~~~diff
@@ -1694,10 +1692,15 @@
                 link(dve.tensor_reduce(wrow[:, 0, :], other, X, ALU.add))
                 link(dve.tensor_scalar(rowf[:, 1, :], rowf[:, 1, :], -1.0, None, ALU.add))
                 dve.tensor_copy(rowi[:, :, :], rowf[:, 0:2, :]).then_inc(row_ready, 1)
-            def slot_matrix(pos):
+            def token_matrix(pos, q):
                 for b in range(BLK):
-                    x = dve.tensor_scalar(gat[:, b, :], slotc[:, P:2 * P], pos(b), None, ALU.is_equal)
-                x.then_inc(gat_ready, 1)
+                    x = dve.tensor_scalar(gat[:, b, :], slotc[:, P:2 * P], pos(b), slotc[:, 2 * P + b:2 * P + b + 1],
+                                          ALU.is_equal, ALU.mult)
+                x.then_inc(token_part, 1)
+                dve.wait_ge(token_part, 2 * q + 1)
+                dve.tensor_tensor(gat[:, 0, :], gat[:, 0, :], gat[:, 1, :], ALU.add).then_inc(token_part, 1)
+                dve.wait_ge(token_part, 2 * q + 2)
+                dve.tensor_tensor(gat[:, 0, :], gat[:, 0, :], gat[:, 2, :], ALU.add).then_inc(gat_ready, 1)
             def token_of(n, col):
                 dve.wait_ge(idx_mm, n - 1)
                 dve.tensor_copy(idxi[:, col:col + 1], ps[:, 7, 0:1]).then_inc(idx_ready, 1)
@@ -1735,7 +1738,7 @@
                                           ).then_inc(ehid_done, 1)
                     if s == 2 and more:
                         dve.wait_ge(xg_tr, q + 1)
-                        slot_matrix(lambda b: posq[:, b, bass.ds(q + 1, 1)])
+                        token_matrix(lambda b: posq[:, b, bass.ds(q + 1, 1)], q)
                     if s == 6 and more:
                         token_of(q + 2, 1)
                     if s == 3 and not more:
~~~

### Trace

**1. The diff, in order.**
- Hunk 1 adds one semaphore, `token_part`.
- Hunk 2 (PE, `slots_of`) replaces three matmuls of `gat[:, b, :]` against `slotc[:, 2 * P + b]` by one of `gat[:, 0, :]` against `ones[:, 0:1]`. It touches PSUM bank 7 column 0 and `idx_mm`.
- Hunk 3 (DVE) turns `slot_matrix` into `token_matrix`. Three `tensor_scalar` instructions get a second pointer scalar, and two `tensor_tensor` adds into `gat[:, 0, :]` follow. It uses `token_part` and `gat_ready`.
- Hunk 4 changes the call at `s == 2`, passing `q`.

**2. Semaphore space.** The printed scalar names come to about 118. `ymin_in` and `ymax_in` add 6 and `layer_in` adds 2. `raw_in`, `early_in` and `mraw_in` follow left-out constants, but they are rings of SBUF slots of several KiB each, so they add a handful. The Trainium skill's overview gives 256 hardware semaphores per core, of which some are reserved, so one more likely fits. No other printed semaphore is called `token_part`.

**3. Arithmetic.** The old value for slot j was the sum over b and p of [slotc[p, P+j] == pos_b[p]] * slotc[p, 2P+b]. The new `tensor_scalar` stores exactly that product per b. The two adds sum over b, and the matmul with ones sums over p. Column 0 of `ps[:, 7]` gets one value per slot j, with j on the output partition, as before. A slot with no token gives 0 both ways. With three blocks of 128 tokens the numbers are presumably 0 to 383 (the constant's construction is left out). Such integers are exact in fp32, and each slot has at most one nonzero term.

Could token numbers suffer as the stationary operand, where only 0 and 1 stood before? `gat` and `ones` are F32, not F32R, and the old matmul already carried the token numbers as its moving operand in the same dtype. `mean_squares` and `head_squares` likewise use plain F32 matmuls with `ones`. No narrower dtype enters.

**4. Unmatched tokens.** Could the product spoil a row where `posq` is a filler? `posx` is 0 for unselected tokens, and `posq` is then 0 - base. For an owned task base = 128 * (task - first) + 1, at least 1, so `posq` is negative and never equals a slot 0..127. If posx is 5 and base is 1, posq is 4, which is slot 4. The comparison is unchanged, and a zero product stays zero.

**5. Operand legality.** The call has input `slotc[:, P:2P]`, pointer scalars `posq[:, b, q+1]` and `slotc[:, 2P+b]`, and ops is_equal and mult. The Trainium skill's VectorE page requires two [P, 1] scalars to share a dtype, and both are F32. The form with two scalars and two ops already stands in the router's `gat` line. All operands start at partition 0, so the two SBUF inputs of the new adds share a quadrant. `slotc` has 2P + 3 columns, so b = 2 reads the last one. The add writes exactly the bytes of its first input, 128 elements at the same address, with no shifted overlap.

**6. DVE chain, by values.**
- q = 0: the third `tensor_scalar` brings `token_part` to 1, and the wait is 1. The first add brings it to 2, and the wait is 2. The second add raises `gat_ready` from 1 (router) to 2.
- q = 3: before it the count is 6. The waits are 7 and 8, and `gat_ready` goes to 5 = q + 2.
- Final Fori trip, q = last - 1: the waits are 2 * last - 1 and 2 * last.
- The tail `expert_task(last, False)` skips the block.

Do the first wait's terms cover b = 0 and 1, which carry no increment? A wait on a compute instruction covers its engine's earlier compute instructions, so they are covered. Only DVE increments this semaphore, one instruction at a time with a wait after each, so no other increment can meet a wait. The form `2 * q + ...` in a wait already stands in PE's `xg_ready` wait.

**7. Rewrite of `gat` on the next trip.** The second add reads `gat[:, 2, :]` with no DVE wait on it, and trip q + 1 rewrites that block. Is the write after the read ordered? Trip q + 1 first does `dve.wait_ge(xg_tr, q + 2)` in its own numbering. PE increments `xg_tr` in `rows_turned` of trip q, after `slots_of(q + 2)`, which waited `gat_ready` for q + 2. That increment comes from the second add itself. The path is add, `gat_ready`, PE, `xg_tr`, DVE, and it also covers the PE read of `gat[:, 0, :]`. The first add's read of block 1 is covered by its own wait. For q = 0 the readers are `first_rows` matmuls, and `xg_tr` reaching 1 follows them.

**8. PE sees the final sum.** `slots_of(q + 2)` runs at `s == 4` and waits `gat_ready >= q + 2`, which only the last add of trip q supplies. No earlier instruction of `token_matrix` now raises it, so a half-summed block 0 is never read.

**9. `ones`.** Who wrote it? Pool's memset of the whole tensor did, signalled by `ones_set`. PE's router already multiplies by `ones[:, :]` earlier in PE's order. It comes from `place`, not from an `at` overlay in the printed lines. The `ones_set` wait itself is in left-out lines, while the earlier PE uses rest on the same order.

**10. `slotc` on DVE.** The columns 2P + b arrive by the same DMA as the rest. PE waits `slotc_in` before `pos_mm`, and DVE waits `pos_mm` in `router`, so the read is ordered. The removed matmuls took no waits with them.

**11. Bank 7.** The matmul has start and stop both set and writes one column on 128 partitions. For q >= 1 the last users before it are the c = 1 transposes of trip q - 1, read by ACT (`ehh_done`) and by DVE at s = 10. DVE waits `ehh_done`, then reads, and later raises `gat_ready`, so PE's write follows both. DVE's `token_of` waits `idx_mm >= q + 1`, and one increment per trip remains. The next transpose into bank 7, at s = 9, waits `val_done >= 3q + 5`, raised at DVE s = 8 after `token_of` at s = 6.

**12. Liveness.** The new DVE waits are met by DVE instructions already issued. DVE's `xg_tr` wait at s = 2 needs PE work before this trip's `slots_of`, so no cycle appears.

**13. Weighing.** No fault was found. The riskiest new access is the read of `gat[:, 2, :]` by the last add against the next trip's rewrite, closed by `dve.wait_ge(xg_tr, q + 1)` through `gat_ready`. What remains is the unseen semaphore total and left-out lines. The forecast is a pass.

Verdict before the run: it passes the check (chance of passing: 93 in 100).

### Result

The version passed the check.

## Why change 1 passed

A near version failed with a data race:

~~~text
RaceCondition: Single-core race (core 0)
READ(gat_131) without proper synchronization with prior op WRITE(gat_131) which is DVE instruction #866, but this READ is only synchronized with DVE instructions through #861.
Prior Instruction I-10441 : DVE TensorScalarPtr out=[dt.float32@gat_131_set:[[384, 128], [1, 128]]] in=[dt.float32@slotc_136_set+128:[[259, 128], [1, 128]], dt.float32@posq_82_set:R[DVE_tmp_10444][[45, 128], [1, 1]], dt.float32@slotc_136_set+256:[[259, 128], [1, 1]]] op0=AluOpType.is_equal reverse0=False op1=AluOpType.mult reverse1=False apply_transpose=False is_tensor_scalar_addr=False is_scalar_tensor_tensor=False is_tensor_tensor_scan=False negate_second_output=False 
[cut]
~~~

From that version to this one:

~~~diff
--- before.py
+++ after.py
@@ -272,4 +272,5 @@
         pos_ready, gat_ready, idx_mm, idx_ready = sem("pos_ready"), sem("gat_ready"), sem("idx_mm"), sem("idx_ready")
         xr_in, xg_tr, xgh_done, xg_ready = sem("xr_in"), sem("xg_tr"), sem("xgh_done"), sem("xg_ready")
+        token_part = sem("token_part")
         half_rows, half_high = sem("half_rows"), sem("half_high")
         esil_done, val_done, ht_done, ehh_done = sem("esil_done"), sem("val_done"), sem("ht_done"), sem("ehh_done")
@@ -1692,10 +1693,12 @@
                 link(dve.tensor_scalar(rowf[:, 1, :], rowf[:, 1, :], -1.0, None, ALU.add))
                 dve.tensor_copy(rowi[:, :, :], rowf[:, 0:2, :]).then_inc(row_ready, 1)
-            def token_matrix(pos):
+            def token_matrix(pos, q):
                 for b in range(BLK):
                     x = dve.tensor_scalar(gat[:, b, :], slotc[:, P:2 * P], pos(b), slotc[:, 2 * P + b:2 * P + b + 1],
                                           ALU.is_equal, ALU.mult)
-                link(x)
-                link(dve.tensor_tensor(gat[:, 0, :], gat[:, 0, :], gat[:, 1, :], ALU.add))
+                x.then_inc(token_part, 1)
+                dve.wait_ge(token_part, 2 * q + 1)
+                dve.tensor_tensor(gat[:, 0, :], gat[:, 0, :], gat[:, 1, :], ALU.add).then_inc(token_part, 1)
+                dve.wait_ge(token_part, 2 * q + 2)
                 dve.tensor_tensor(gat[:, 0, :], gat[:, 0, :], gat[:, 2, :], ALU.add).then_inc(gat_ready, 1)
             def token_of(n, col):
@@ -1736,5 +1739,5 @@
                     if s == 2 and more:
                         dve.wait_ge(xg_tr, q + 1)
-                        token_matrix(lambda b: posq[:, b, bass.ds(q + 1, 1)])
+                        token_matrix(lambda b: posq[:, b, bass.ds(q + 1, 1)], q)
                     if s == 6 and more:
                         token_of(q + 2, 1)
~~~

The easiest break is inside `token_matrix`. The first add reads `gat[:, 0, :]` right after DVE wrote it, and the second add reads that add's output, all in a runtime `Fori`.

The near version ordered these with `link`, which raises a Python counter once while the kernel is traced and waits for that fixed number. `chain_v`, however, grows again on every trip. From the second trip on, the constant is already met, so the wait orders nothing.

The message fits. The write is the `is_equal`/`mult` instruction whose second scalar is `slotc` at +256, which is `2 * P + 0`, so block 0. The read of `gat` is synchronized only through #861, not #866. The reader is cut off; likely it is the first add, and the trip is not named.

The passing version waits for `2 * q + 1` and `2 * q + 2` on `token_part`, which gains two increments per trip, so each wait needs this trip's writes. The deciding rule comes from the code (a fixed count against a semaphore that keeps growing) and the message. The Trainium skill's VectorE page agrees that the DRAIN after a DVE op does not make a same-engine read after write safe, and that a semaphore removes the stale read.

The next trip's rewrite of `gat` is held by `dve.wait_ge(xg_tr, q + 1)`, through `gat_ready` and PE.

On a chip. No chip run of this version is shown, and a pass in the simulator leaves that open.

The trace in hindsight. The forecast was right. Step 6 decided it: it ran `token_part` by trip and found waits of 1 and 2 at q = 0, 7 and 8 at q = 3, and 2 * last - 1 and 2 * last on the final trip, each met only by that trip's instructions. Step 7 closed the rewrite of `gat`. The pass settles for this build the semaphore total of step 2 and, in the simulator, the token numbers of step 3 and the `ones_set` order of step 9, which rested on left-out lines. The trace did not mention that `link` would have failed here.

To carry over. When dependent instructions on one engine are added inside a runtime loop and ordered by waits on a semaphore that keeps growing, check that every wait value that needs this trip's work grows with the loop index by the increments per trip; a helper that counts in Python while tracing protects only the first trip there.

—————

Wherever a line in the data above holds "gives", copy that line.

Result of this exercise.
**2. Semaphore space.** The printed scalar names come to about 118. `ymin_in` and `ymax_in` add 6 and `layer_in` adds 2. `raw_in`, `early_in` and `mraw_in` follow left-out constants, but they are rings of SBUF slots of several KiB each, so they add a handful. The Trainium skill's overview gives 256 hardware semaphores per core, of which some are reserved, so one more likely fits. No other printed semaphore is called `token_part`.
**3. Arithmetic.** The old value for slot j was the sum over b and p of [slotc[p, P+j] == pos_b[p]] * slotc[p, 2P+b]. The new `tensor_scalar` stores exactly that product per b. The two adds sum over b, and the matmul with ones sums over p. Column 0 of `ps[:, 7]` gets one value per slot j, with j on the output partition, as before. A slot with no token gives 0 both ways. With three blocks of 128 tokens the numbers are presumably 0 to 383 (the constant's construction is left out). Such integers are exact in fp32, and each slot has at most one nonzero term.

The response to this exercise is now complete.